__Problem requirements__.
From the line with "2. Space and" through the line with "4. Operand legality.", inclusive, return each line of the data below exactly and leave the rest out.

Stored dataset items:
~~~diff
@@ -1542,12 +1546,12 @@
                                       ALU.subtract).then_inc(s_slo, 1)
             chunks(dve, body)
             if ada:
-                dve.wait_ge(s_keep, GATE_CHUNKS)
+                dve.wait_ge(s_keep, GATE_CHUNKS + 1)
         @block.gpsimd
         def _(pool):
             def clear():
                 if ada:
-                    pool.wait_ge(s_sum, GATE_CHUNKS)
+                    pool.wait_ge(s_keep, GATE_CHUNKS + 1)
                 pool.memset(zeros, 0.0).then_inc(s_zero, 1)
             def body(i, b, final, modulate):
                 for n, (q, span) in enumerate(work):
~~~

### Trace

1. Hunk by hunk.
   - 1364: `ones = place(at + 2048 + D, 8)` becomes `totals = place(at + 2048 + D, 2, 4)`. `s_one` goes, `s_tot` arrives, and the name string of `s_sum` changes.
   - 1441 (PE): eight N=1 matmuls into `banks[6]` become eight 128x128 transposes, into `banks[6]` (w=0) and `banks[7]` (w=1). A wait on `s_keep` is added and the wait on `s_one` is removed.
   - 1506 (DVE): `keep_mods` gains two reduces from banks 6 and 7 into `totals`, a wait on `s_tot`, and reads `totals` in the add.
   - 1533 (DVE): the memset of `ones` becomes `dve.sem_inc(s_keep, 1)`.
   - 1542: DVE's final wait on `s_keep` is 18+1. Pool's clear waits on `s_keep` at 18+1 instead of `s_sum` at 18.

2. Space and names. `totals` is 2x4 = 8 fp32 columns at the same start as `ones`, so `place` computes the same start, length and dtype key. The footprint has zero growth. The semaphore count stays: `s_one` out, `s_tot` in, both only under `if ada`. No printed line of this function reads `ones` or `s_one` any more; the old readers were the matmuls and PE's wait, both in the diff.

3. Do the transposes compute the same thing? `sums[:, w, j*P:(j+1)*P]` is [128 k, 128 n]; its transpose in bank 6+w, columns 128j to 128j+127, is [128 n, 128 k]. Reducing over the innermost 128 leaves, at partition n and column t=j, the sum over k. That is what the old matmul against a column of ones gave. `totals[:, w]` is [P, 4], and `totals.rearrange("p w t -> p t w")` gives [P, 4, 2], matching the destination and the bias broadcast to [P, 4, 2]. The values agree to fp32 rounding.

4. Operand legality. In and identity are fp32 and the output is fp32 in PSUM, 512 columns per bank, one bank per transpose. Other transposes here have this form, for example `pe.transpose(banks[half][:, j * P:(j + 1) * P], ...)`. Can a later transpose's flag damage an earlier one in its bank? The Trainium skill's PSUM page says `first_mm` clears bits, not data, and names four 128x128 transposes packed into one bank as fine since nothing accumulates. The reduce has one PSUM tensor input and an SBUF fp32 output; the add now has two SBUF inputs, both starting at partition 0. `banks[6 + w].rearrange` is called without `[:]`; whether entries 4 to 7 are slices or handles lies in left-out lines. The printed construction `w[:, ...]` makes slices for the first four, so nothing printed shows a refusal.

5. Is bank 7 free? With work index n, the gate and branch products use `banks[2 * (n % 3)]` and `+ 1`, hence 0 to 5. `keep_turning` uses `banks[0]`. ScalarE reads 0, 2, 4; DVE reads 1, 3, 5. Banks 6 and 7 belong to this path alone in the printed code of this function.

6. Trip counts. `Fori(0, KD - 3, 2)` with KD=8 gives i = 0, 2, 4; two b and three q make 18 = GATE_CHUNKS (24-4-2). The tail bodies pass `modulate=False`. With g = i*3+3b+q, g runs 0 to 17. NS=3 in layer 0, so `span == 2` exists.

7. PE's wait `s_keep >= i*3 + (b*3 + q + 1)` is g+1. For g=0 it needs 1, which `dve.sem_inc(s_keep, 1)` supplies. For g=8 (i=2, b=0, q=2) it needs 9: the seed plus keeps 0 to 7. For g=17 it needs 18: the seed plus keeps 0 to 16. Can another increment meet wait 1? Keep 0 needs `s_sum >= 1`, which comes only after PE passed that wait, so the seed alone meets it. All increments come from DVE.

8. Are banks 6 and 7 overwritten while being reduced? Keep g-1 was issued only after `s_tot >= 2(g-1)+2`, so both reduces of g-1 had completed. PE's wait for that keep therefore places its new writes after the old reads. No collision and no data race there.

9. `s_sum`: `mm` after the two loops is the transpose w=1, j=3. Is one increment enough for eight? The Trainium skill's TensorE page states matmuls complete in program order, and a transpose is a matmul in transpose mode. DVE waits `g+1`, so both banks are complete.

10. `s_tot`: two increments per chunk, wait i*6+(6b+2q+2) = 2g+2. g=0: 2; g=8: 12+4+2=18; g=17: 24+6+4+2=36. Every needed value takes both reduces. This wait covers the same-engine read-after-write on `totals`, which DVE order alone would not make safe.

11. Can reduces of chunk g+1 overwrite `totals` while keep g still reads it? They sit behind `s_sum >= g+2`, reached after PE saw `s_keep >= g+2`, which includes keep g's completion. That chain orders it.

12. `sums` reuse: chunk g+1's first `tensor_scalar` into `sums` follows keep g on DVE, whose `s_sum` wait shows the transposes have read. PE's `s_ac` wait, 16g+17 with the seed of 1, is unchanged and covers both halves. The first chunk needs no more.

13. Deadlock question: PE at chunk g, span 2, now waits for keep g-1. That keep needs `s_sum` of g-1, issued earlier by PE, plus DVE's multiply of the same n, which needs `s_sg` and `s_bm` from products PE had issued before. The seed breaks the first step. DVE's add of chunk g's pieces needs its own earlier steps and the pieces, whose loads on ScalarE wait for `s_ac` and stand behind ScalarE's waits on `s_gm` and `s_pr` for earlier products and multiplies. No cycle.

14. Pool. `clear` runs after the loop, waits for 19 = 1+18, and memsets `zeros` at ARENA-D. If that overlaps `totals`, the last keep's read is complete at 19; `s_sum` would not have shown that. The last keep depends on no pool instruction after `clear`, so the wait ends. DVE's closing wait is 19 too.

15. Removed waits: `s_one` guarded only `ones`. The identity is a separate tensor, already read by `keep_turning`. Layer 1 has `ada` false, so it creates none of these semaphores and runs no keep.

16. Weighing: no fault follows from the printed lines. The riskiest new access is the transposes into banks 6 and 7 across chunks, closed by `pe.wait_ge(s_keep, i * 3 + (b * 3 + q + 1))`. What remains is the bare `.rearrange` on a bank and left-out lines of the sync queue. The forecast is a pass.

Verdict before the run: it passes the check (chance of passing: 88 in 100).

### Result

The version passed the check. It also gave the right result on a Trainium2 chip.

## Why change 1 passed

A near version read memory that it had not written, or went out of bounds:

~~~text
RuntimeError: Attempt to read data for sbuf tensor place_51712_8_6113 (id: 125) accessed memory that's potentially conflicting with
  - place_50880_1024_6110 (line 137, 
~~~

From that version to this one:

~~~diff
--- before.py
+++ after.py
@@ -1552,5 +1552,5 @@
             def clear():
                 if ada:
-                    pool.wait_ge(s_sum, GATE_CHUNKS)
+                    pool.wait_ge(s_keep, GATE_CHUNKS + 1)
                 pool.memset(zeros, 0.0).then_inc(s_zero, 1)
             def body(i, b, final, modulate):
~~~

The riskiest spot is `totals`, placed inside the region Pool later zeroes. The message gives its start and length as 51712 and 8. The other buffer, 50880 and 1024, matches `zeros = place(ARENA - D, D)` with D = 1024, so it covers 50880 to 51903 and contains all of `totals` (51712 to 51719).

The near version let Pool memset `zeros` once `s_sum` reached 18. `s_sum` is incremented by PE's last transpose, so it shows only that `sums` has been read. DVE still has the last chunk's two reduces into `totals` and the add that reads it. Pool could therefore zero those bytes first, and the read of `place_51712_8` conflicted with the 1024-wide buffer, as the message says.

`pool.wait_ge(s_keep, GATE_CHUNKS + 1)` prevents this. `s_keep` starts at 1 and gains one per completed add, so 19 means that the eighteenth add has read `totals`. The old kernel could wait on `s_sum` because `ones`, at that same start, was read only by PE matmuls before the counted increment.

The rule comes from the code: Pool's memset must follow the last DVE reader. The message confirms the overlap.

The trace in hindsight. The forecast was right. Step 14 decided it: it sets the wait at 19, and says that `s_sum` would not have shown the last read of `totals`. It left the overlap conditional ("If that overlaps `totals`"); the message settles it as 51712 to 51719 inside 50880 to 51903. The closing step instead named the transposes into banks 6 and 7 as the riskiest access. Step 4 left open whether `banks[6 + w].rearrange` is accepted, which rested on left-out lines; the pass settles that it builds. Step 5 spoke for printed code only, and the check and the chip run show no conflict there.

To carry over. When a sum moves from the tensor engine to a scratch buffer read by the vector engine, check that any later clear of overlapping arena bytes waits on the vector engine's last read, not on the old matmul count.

__Answer for the task__.
2. Space and names. `totals` is 2x4 = 8 fp32 columns at the same start as `ones`, so `place` computes the same start, length and dtype key. The footprint has zero growth. The semaphore count stays: `s_one` out, `s_tot` in, both only under `if ada`. No printed line of this function reads `ones` or `s_one` any more; the old readers were the matmuls and PE's wait, both in the diff.

3. Do the transposes compute the same thing? `sums[:, w, j*P:(j+1)*P]` is [128 k, 128 n]; its transpose in bank 6+w, columns 128j to 128j+127, is [128 n, 128 k]. Reducing over the innermost 128 leaves, at partition n and column t=j, the sum over k. That is what the old matmul against a column of ones gave. `totals[:, w]` is [P, 4], and `totals.rearrange("p w t -> p t w")` gives [P, 4, 2], matching the destination and the bias broadcast to [P, 4, 2]. The values agree to fp32 rounding.

4. Operand legality. In and identity are fp32 and the output is fp32 in PSUM, 512 columns per bank, one bank per transpose. Other transposes here have this form, for example `pe.transpose(banks[half][:, j * P:(j + 1) * P], ...)`. Can a later transpose's flag damage an earlier one in its bank? The Trainium skill's PSUM page says `first_mm` clears bits, not data, and names four 128x128 transposes packed into one bank as fine since nothing accumulates. The reduce has one PSUM tensor input and an SBUF fp32 output; the add now has two SBUF inputs, both starting at partition 0. `banks[6 + w].rearrange` is called without `[:]`; whether entries 4 to 7 are slices or handles lies in left-out lines. The printed construction `w[:, ...]` makes slices for the first four, so nothing printed shows a refusal.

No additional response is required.